Scan the entries below for the word "then" and copy every line where it turns up.

**** Data shown ****

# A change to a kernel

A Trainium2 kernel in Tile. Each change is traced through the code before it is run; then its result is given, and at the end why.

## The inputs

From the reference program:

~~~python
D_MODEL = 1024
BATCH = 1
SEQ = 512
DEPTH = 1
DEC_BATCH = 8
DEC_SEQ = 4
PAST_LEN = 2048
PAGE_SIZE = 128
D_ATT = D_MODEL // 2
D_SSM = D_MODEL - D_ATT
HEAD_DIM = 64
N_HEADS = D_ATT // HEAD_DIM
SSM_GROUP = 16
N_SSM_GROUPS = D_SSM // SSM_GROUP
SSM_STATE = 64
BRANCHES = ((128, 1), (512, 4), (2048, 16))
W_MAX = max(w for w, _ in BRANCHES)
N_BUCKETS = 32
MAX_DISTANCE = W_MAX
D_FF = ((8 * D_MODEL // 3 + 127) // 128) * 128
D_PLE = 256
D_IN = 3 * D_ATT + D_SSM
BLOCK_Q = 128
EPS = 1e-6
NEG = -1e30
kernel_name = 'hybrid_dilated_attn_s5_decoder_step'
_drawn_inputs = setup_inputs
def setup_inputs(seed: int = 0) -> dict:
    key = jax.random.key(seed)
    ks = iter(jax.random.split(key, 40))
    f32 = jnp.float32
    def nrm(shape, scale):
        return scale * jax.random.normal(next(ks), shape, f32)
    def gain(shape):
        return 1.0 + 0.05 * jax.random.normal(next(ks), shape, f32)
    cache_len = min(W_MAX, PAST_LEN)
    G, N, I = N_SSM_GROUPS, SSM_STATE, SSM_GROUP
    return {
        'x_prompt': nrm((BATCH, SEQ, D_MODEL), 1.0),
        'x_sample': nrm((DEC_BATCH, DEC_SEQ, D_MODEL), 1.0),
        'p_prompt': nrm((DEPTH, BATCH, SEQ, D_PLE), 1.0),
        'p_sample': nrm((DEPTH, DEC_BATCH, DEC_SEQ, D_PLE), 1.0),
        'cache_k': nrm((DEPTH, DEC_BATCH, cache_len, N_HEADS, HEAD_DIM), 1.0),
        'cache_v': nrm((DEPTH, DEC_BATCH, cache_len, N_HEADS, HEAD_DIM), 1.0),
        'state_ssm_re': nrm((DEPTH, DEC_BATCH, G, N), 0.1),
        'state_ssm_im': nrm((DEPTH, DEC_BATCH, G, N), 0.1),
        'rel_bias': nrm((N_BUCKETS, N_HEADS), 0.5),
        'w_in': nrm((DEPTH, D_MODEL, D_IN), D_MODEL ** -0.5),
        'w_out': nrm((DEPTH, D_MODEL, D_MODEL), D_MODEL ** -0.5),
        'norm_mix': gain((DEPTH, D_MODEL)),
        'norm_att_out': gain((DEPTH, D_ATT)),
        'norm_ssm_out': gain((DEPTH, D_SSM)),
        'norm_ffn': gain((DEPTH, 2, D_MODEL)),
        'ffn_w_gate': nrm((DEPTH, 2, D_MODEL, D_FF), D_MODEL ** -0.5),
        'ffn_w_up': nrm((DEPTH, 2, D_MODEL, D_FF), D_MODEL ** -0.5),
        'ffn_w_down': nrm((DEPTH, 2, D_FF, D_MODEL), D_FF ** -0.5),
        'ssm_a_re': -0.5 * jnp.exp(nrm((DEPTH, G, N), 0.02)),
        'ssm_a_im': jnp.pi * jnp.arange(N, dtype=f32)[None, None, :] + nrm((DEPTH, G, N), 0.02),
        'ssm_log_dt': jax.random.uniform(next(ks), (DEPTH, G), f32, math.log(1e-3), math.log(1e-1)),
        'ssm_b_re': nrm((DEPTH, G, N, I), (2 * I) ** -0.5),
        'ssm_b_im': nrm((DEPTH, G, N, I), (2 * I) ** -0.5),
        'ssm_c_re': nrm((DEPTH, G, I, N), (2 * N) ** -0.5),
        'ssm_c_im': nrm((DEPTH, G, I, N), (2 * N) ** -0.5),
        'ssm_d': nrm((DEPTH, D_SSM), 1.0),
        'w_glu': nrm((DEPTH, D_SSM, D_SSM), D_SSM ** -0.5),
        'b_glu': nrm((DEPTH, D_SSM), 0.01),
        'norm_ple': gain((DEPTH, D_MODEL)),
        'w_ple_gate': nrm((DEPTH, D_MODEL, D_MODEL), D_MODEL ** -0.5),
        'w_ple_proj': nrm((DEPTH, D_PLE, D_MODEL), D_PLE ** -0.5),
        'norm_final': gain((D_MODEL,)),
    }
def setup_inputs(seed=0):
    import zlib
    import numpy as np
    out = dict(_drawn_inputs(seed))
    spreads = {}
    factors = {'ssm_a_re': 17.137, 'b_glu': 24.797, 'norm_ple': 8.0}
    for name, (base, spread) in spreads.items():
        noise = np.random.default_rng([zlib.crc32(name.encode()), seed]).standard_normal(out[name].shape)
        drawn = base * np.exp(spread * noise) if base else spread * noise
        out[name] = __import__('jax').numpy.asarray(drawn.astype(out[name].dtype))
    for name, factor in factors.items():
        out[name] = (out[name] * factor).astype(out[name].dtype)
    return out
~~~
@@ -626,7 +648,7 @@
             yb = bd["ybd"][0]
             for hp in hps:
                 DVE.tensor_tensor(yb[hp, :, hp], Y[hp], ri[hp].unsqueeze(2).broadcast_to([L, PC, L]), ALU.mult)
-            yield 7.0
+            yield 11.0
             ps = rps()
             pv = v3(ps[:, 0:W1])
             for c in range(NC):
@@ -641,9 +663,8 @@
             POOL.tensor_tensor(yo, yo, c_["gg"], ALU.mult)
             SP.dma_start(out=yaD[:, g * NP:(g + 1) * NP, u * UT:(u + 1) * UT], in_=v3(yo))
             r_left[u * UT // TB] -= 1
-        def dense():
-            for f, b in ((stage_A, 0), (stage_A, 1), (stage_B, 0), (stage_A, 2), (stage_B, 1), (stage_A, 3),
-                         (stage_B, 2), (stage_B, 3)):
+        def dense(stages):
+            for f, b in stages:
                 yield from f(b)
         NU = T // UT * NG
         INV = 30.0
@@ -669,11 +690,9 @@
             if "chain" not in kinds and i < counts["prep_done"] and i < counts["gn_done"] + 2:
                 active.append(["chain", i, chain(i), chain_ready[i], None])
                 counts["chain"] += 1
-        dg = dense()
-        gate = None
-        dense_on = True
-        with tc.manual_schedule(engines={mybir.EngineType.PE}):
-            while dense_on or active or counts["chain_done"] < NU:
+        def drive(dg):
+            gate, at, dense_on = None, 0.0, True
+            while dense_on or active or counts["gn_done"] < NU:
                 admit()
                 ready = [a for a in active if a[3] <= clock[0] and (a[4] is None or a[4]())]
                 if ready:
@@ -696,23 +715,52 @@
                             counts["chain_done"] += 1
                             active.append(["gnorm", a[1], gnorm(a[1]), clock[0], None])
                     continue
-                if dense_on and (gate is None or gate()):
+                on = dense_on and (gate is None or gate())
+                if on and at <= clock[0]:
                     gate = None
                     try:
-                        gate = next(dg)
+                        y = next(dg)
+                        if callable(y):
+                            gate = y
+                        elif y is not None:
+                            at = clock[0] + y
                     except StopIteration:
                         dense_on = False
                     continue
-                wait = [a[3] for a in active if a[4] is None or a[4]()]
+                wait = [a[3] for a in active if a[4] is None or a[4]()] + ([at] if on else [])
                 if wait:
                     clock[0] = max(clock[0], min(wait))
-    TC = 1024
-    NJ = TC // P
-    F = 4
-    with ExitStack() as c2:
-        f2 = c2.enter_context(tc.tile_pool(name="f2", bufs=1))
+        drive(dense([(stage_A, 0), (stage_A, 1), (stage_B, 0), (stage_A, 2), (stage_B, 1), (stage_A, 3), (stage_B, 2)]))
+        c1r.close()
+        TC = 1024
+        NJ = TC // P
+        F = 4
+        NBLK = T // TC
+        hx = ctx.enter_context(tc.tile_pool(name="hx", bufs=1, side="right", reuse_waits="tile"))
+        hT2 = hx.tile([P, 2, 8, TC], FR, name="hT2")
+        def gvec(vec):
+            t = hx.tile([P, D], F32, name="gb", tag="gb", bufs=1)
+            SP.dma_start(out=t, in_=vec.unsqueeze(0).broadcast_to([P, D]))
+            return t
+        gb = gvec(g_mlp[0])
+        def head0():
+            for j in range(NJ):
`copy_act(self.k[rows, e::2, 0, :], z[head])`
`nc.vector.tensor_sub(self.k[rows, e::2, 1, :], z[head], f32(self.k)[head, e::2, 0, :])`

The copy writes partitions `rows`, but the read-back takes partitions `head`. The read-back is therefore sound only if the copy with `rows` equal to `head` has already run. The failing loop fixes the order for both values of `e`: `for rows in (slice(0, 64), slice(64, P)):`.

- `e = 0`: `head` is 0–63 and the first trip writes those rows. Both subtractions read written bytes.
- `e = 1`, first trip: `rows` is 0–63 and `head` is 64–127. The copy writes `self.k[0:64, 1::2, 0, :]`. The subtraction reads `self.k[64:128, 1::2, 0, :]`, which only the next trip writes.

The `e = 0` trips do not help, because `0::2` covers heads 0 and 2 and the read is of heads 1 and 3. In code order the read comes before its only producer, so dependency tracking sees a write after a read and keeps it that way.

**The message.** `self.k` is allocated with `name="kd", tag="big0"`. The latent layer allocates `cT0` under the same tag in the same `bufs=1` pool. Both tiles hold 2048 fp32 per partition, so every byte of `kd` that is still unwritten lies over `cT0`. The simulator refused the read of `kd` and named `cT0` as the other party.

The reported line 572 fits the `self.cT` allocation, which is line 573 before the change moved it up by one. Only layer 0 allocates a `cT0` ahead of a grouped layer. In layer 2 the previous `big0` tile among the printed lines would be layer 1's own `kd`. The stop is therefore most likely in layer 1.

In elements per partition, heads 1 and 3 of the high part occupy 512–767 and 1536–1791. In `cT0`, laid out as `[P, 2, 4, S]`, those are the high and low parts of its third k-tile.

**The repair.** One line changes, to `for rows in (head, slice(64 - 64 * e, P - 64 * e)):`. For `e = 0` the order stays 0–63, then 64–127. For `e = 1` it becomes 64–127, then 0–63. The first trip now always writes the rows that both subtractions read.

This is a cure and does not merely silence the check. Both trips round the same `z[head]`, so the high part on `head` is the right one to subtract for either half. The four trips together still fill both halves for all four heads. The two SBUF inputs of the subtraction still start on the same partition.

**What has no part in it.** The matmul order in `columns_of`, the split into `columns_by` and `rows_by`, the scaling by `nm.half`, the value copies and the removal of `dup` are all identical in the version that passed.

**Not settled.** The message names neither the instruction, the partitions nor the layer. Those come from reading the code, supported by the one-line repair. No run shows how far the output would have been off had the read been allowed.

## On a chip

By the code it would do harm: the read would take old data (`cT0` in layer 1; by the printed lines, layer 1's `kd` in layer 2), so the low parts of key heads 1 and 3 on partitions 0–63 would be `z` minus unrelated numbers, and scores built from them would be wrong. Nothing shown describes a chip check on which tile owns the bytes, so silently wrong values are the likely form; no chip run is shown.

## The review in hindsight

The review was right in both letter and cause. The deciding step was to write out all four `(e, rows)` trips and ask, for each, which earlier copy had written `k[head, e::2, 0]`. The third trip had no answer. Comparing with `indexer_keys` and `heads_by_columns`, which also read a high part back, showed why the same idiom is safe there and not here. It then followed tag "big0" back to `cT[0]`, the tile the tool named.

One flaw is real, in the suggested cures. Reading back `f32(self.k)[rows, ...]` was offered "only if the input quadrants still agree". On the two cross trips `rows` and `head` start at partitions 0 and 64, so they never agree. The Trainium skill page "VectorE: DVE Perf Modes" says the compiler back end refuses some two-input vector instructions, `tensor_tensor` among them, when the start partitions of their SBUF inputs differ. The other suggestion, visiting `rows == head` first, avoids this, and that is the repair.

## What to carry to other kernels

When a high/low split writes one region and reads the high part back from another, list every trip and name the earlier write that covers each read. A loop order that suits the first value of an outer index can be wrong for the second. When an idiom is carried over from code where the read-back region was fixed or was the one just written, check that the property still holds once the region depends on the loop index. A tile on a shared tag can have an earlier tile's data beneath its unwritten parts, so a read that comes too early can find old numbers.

****

## Solution to this task
A Trainium2 kernel in Tile. Each change is traced through the code before it is run; then its result is given, and at the end why.
**The repair.** One line changes, to `for rows in (head, slice(64 - 64 * e, P - 64 * e)):`. For `e = 0` the order stays 0–63, then 64–127. For `e = 1` it becomes 64–127, then 0–63. The first trip now always writes the rows that both subtractions read.
The review was right in both letter and cause. The deciding step was to write out all four `(e, rows)` trips and ask, for each, which earlier copy had written `k[head, e::2, 0]`. The third trip had no answer. Comparing with `indexer_keys` and `heads_by_columns`, which also read a high part back, showed why the same idiom is safe there and not here. It then followed tag "big0" back to `cT[0]`, the tile the tool named.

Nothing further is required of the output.